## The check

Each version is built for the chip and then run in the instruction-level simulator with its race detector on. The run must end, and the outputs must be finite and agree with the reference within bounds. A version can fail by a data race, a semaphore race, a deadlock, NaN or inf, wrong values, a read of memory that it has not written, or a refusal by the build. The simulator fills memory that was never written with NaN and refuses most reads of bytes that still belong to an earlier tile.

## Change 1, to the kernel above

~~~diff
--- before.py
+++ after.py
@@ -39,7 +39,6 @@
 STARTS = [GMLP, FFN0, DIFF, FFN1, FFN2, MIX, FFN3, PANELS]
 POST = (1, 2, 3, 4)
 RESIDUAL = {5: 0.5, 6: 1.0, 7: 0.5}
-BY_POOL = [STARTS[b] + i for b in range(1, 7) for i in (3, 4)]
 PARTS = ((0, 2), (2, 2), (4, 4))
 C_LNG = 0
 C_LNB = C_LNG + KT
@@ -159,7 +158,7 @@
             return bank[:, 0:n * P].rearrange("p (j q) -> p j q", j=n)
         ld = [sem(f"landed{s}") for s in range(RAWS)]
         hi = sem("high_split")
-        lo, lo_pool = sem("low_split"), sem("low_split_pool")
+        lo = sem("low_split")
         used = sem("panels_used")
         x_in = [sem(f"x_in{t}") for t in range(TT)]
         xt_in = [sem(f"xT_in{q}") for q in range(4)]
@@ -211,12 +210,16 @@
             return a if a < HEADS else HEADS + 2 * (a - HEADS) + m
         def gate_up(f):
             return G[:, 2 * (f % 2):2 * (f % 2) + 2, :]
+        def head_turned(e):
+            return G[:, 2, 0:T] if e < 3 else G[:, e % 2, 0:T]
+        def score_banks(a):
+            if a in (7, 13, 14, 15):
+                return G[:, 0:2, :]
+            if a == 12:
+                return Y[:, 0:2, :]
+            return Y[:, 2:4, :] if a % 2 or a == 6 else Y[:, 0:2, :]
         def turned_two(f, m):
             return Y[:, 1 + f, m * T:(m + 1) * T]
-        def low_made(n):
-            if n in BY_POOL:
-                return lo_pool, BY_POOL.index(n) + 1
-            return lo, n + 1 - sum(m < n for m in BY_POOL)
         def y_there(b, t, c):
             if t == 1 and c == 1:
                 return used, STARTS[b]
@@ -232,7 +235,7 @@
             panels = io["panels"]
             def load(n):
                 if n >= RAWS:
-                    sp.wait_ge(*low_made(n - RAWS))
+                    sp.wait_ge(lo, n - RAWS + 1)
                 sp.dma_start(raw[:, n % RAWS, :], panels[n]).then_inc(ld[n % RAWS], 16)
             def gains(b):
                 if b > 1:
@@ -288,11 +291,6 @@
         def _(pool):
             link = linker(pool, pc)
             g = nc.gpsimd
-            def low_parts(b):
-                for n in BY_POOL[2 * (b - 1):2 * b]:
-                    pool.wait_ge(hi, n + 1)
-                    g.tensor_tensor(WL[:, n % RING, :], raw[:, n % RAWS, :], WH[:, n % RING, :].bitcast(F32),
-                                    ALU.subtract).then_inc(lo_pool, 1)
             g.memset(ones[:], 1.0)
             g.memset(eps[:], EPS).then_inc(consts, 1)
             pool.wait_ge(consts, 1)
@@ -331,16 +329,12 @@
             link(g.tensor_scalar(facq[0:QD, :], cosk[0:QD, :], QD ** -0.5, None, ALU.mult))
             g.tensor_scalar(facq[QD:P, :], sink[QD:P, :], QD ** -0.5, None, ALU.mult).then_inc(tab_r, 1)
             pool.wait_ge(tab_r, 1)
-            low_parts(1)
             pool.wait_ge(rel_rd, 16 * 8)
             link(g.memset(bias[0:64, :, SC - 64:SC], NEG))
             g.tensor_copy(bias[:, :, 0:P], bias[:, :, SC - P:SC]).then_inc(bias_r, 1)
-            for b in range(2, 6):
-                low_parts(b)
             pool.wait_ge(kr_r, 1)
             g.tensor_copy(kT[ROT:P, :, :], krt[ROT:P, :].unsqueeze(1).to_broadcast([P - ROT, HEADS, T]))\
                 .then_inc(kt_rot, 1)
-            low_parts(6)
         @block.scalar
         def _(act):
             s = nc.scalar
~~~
-------------------------
» Task objective
A single number is the whole answer: how many lines in the listing contain "None"?

» Solution
2